(Data extracted from a collection)
──────

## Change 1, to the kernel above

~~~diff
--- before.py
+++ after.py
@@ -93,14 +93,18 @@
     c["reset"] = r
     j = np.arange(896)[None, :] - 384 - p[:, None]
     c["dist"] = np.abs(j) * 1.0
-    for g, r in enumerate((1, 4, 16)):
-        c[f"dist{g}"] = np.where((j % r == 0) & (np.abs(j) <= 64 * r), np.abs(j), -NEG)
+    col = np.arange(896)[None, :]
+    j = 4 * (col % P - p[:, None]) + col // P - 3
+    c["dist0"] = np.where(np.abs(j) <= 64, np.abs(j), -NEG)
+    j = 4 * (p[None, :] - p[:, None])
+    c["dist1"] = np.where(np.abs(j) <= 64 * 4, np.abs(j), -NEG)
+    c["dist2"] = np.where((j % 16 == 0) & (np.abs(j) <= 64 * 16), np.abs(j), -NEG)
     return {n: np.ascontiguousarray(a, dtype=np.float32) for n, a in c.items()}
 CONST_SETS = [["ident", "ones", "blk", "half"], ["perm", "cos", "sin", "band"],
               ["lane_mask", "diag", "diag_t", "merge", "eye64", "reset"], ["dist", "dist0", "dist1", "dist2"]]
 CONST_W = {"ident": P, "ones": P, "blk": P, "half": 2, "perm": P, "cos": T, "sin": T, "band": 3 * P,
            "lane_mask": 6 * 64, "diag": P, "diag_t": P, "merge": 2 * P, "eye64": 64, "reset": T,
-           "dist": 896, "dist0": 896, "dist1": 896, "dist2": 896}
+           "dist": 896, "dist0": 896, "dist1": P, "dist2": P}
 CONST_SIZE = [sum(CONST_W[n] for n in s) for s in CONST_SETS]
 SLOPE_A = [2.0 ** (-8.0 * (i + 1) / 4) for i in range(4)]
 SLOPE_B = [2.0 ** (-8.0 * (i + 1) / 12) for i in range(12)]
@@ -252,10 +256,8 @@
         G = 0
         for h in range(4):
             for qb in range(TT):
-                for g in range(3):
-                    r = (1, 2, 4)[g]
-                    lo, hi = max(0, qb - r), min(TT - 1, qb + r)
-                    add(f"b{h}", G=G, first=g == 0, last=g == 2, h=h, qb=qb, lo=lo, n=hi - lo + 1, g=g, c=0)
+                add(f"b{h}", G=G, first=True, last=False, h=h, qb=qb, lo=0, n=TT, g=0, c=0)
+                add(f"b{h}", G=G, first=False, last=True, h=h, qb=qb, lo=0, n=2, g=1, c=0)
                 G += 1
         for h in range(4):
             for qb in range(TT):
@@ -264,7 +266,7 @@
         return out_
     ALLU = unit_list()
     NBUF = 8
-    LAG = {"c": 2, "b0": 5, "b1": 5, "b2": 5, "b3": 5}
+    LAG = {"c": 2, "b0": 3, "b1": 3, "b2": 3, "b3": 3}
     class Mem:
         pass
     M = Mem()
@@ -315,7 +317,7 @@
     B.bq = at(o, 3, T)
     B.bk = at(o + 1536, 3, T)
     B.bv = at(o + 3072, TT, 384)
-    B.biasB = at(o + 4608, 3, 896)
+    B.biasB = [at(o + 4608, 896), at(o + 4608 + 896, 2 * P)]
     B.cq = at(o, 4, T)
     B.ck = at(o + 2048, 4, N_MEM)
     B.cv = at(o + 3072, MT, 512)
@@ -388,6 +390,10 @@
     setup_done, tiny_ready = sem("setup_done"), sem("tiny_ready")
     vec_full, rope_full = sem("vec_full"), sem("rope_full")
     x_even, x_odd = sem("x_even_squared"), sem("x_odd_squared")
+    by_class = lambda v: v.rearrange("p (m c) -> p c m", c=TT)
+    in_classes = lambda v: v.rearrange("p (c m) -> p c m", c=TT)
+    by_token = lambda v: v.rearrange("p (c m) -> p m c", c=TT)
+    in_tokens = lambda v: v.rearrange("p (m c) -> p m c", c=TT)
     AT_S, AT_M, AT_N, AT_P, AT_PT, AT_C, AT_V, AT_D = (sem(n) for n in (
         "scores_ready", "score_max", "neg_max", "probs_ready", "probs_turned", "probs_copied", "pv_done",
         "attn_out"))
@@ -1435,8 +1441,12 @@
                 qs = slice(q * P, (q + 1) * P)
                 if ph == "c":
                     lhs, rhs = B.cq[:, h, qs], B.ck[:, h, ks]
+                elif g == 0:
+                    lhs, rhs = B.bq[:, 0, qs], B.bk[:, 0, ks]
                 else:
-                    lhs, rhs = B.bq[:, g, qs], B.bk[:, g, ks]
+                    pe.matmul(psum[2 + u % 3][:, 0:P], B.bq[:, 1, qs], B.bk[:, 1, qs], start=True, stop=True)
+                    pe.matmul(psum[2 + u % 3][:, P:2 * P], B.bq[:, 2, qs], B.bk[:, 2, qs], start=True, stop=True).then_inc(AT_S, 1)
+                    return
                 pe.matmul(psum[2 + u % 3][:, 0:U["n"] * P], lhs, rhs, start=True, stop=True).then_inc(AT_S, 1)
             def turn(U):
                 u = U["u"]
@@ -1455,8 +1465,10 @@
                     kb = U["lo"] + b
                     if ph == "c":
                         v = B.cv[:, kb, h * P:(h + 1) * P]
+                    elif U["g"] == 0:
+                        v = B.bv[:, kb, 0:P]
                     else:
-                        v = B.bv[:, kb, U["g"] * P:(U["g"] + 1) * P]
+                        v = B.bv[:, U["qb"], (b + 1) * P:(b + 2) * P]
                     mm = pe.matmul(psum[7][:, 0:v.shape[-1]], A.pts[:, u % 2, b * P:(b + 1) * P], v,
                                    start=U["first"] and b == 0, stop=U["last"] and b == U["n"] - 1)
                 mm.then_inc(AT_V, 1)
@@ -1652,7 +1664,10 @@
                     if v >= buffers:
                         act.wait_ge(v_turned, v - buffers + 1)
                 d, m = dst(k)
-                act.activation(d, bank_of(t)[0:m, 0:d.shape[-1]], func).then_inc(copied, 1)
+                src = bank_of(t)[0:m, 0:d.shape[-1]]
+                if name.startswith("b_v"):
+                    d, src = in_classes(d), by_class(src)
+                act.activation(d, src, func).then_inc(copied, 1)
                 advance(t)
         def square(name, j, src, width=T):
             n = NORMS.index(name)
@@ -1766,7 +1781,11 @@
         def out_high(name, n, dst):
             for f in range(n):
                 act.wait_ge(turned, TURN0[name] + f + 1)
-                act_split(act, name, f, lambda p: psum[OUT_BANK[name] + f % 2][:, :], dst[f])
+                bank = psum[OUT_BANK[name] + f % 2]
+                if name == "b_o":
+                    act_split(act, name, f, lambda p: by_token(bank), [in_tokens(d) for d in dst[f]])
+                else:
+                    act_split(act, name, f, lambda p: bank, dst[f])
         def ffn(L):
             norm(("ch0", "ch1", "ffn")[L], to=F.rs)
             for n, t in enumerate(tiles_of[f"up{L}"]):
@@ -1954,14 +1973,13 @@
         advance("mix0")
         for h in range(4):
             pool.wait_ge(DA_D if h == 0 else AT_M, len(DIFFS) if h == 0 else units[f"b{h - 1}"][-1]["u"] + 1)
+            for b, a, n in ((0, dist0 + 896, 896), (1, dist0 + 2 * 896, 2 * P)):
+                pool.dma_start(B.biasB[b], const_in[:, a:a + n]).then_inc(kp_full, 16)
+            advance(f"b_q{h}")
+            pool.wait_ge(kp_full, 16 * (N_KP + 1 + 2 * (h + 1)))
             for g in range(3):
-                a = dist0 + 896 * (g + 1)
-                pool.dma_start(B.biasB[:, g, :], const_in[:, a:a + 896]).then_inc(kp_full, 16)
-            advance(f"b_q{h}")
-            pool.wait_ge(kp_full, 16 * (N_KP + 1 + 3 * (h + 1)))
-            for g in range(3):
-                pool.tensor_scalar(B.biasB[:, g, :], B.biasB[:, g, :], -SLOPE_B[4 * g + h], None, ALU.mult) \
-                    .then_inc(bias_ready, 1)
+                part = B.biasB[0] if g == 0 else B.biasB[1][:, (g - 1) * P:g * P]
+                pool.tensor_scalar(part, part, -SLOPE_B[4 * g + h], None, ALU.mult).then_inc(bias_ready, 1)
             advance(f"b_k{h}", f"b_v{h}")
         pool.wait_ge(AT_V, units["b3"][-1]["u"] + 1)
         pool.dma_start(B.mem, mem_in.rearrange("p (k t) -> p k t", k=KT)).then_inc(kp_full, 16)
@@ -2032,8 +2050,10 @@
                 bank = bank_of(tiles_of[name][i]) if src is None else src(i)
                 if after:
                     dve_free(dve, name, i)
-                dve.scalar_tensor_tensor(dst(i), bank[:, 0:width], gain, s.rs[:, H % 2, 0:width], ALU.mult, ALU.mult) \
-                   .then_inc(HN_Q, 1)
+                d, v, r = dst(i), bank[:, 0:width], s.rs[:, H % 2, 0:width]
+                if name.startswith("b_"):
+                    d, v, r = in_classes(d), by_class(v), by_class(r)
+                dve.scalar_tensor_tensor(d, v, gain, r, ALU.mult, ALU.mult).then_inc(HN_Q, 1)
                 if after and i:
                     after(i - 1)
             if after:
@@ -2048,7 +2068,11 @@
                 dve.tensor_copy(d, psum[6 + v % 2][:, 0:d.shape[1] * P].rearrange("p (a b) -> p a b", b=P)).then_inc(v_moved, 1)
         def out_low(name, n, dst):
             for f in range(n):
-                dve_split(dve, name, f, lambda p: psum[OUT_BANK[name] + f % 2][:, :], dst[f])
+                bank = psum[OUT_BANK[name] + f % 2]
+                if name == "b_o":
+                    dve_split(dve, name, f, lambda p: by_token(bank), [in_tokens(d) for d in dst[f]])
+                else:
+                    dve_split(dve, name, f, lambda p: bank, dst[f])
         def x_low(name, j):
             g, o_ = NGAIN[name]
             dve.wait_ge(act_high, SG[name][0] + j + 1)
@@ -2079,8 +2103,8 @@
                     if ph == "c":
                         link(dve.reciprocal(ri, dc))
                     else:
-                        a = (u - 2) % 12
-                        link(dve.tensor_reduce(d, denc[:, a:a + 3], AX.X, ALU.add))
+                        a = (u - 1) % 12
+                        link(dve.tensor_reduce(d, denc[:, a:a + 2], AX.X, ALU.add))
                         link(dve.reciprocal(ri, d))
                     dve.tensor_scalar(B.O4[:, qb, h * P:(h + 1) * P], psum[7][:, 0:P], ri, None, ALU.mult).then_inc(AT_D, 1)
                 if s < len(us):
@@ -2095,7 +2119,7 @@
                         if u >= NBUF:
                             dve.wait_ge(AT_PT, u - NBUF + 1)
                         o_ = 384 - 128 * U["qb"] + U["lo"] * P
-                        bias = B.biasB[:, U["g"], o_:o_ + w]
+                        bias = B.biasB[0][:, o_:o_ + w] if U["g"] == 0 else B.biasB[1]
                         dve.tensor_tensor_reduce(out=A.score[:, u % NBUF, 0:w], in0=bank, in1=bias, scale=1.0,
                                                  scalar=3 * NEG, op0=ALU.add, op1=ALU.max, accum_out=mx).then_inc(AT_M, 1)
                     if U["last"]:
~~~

──────

Your goal:
Copy out the range of lines above starting at the line with "B.cq = at(o, 4, T)" and ending at the line with "in_classes = lambda", exactly and including both.

Solution to this task:
     B.cq = at(o, 4, T)
     B.ck = at(o + 2048, 4, N_MEM)
     B.cv = at(o + 3072, MT, 512)
@@ -388,6 +390,10 @@
     setup_done, tiny_ready = sem("setup_done"), sem("tiny_ready")
     vec_full, rope_full = sem("vec_full"), sem("rope_full")
     x_even, x_odd = sem("x_even_squared"), sem("x_odd_squared")
+    by_class = lambda v: v.rearrange("p (m c) -> p c m", c=TT)
+    in_classes = lambda v: v.rearrange("p (c m) -> p c m", c=TT)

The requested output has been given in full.